## Work to complete
Repeat the records given below in full, with no changes.

## Data excerpts
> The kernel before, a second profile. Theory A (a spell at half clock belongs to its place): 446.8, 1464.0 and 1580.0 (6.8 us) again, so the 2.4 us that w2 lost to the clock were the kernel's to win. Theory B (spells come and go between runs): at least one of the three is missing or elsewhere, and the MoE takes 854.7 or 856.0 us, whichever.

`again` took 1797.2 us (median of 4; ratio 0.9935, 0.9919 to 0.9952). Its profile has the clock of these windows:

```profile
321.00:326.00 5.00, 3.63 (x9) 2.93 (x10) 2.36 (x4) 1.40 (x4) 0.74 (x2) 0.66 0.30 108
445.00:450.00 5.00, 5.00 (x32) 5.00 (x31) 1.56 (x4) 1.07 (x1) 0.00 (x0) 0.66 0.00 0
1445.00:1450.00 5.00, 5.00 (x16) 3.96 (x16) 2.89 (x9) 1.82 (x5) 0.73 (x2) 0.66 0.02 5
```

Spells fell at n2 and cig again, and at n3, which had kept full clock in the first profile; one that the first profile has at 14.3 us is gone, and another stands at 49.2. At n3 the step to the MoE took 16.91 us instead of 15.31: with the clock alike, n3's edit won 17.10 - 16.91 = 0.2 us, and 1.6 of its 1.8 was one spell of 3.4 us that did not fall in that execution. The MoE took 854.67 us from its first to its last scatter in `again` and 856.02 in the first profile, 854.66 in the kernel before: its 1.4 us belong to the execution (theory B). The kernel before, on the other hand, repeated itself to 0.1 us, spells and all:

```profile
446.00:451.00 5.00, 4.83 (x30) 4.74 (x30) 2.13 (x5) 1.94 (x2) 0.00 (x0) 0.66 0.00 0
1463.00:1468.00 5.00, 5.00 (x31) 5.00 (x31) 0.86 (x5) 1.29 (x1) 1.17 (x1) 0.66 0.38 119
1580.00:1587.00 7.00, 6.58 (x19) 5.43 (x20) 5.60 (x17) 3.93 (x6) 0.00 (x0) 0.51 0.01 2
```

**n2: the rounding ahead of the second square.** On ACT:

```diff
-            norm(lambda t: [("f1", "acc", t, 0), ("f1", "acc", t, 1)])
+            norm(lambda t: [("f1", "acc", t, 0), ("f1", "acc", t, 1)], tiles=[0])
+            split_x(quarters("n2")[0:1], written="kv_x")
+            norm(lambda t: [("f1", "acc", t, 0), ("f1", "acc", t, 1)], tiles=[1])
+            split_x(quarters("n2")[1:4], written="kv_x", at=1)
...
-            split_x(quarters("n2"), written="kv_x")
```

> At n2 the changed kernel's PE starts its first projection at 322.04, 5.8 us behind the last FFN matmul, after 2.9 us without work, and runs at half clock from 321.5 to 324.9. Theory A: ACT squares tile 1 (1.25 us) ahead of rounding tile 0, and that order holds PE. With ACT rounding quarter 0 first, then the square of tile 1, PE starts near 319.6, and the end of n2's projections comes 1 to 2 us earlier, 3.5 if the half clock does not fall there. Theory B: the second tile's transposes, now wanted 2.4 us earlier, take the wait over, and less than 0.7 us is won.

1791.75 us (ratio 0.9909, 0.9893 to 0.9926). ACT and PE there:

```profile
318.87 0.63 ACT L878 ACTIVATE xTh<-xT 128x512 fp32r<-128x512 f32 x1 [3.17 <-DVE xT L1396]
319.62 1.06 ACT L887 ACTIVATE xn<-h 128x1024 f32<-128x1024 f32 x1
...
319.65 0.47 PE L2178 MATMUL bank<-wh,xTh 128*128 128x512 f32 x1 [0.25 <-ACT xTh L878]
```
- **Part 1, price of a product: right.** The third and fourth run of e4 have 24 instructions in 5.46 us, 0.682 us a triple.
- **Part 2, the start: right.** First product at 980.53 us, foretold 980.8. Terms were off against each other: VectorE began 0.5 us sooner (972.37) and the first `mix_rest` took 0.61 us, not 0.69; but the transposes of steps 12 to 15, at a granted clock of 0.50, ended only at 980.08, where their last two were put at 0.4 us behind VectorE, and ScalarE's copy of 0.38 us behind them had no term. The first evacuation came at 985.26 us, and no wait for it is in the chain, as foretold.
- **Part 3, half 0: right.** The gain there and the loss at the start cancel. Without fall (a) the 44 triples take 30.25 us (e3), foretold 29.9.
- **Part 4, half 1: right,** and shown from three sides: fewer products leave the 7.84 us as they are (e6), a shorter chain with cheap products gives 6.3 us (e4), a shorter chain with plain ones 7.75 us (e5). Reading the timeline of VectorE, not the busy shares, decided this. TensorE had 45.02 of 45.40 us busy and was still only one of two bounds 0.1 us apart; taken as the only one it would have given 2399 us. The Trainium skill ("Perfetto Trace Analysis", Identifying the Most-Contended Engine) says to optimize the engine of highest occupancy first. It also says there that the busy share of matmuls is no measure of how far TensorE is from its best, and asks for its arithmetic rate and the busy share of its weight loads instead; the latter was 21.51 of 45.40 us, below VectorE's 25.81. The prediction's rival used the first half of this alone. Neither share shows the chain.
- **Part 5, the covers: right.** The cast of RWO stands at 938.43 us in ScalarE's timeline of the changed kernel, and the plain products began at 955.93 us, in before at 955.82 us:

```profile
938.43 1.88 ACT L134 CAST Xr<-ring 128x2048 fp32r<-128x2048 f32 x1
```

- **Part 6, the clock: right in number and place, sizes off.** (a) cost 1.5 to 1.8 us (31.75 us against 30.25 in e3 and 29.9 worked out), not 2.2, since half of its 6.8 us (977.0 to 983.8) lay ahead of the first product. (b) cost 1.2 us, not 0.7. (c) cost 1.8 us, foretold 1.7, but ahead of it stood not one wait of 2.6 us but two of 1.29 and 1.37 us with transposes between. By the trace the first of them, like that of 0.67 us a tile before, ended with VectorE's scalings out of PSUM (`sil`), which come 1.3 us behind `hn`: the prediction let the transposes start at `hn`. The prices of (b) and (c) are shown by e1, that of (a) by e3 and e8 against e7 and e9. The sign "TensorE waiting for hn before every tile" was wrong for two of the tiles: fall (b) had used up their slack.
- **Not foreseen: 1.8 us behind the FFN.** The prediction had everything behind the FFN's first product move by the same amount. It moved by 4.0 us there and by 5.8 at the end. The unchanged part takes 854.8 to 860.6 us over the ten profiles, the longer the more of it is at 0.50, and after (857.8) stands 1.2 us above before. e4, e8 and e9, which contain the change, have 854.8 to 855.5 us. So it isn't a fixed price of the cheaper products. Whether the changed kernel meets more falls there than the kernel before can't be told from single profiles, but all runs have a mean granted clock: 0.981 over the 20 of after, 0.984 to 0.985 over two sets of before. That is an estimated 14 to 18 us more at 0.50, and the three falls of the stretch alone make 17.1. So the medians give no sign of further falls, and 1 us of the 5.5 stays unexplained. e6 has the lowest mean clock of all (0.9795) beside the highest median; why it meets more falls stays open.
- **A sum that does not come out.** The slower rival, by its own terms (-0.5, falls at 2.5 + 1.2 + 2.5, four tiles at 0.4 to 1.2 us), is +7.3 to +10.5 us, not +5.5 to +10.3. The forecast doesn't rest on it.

## Finished exercise
> The kernel before, a second profile. Theory A (a spell at half clock belongs to its place): 446.8, 1464.0 and 1580.0 (6.8 us) again, so the 2.4 us that w2 lost to the clock were the kernel's to win. Theory B (spells come and go between runs): at least one of the three is missing or elsewhere, and the MoE takes 854.7 or 856.0 us, whichever.

`again` took 1797.2 us (median of 4; ratio 0.9935, 0.9919 to 0.9952). Its profile has the clock of these windows:

```profile
321.00:326.00 5.00, 3.63 (x9) 2.93 (x10) 2.36 (x4) 1.40 (x4) 0.74 (x2) 0.66 0.30 108
445.00:450.00 5.00, 5.00 (x32) 5.00 (x31) 1.56 (x4) 1.07 (x1) 0.00 (x0) 0.66 0.00 0
1445.00:1450.00 5.00, 5.00 (x16) 3.96 (x16) 2.89 (x9) 1.82 (x5) 0.73 (x2) 0.66 0.02 5
```

Spells fell at n2 and cig again, and at n3, which had kept full clock in the first profile; one that the first profile has at 14.3 us is gone, and another stands at 49.2. At n3 the step to the MoE took 16.91 us instead of 15.31: with the clock alike, n3's edit won 17.10 - 16.91 = 0.2 us, and 1.6 of its 1.8 was one spell of 3.4 us that did not fall in that execution. The MoE took 854.67 us from its first to its last scatter in `again` and 856.02 in the first profile, 854.66 in the kernel before: its 1.4 us belong to the execution (theory B). The kernel before, on the other hand, repeated itself to 0.1 us, spells and all:

```profile
446.00:451.00 5.00, 4.83 (x30) 4.74 (x30) 2.13 (x5) 1.94 (x2) 0.00 (x0) 0.66 0.00 0
1463.00:1468.00 5.00, 5.00 (x31) 5.00 (x31) 0.86 (x5) 1.29 (x1) 1.17 (x1) 0.66 0.38 119
1580.00:1587.00 7.00, 6.58 (x19) 5.43 (x20) 5.60 (x17) 3.93 (x6) 0.00 (x0) 0.51 0.01 2
```

**n2: the rounding ahead of the second square.** On ACT:

```diff
-            norm(lambda t: [("f1", "acc", t, 0), ("f1", "acc", t, 1)])
+            norm(lambda t: [("f1", "acc", t, 0), ("f1", "acc", t, 1)], tiles=[0])
+            split_x(quarters("n2")[0:1], written="kv_x")
+            norm(lambda t: [("f1", "acc", t, 0), ("f1", "acc", t, 1)], tiles=[1])
+            split_x(quarters("n2")[1:4], written="kv_x", at=1)
...
-            split_x(quarters("n2"), written="kv_x")
```

> At n2 the changed kernel's PE starts its first projection at 322.04, 5.8 us behind the last FFN matmul, after 2.9 us without work, and runs at half clock from 321.5 to 324.9. Theory A: ACT squares tile 1 (1.25 us) ahead of rounding tile 0, and that order holds PE. With ACT rounding quarter 0 first, then the square of tile 1, PE starts near 319.6, and the end of n2's projections comes 1 to 2 us earlier, 3.5 if the half clock does not fall there. Theory B: the second tile's transposes, now wanted 2.4 us earlier, take the wait over, and less than 0.7 us is won.

1791.75 us (ratio 0.9909, 0.9893 to 0.9926). ACT and PE there:

```profile
318.87 0.63 ACT L878 ACTIVATE xTh<-xT 128x512 fp32r<-128x512 f32 x1 [3.17 <-DVE xT L1396]
319.62 1.06 ACT L887 ACTIVATE xn<-h 128x1024 f32<-128x1024 f32 x1
...
319.65 0.47 PE L2178 MATMUL bank<-wh,xTh 128*128 128x512 f32 x1 [0.25 <-ACT xTh L878]
```
- **Part 1, price of a product: right.** The third and fourth run of e4 have 24 instructions in 5.46 us, 0.682 us a triple.
- **Part 2, the start: right.** First product at 980.53 us, foretold 980.8. Terms were off against each other: VectorE began 0.5 us sooner (972.37) and the first `mix_rest` took 0.61 us, not 0.69; but the transposes of steps 12 to 15, at a granted clock of 0.50, ended only at 980.08, where their last two were put at 0.4 us behind VectorE, and ScalarE's copy of 0.38 us behind them had no term. The first evacuation came at 985.26 us, and no wait for it is in the chain, as foretold.
- **Part 3, half 0: right.** The gain there and the loss at the start cancel. Without fall (a) the 44 triples take 30.25 us (e3), foretold 29.9.
- **Part 4, half 1: right,** and shown from three sides: fewer products leave the 7.84 us as they are (e6), a shorter chain with cheap products gives 6.3 us (e4), a shorter chain with plain ones 7.75 us (e5). Reading the timeline of VectorE, not the busy shares, decided this. TensorE had 45.02 of 45.40 us busy and was still only one of two bounds 0.1 us apart; taken as the only one it would have given 2399 us. The Trainium skill ("Perfetto Trace Analysis", Identifying the Most-Contended Engine) says to optimize the engine of highest occupancy first. It also says there that the busy share of matmuls is no measure of how far TensorE is from its best, and asks for its arithmetic rate and the busy share of its weight loads instead; the latter was 21.51 of 45.40 us, below VectorE's 25.81. The prediction's rival used the first half of this alone. Neither share shows the chain.
- **Part 5, the covers: right.** The cast of RWO stands at 938.43 us in ScalarE's timeline of the changed kernel, and the plain products began at 955.93 us, in before at 955.82 us:

```profile
938.43 1.88 ACT L134 CAST Xr<-ring 128x2048 fp32r<-128x2048 f32 x1
```

- **Part 6, the clock: right in number and place, sizes off.** (a) cost 1.5 to 1.8 us (31.75 us against 30.25 in e3 and 29.9 worked out), not 2.2, since half of its 6.8 us (977.0 to 983.8) lay ahead of the first product. (b) cost 1.2 us, not 0.7. (c) cost 1.8 us, foretold 1.7, but ahead of it stood not one wait of 2.6 us but two of 1.29 and 1.37 us with transposes between. By the trace the first of them, like that of 0.67 us a tile before, ended with VectorE's scalings out of PSUM (`sil`), which come 1.3 us behind `hn`: the prediction let the transposes start at `hn`. The prices of (b) and (c) are shown by e1, that of (a) by e3 and e8 against e7 and e9. The sign "TensorE waiting for hn before every tile" was wrong for two of the tiles: fall (b) had used up their slack.
- **Not foreseen: 1.8 us behind the FFN.** The prediction had everything behind the FFN's first product move by the same amount. It moved by 4.0 us there and by 5.8 at the end. The unchanged part takes 854.8 to 860.6 us over the ten profiles, the longer the more of it is at 0.50, and after (857.8) stands 1.2 us above before. e4, e8 and e9, which contain the change, have 854.8 to 855.5 us. So it isn't a fixed price of the cheaper products. Whether the changed kernel meets more falls there than the kernel before can't be told from single profiles, but all runs have a mean granted clock: 0.981 over the 20 of after, 0.984 to 0.985 over two sets of before. That is an estimated 14 to 18 us more at 0.50, and the three falls of the stretch alone make 17.1. So the medians give no sign of further falls, and 1 us of the 5.5 stays unexplained. e6 has the lowest mean clock of all (0.9795) beside the highest median; why it meets more falls stays open.
- **A sum that does not come out.** The slower rival, by its own terms (-0.5, falls at 2.5 + 1.2 + 2.5, four tiles at 0.4 to 1.2 us), is +7.3 to +10.5 us, not +5.5 to +10.3. The forecast doesn't rest on it.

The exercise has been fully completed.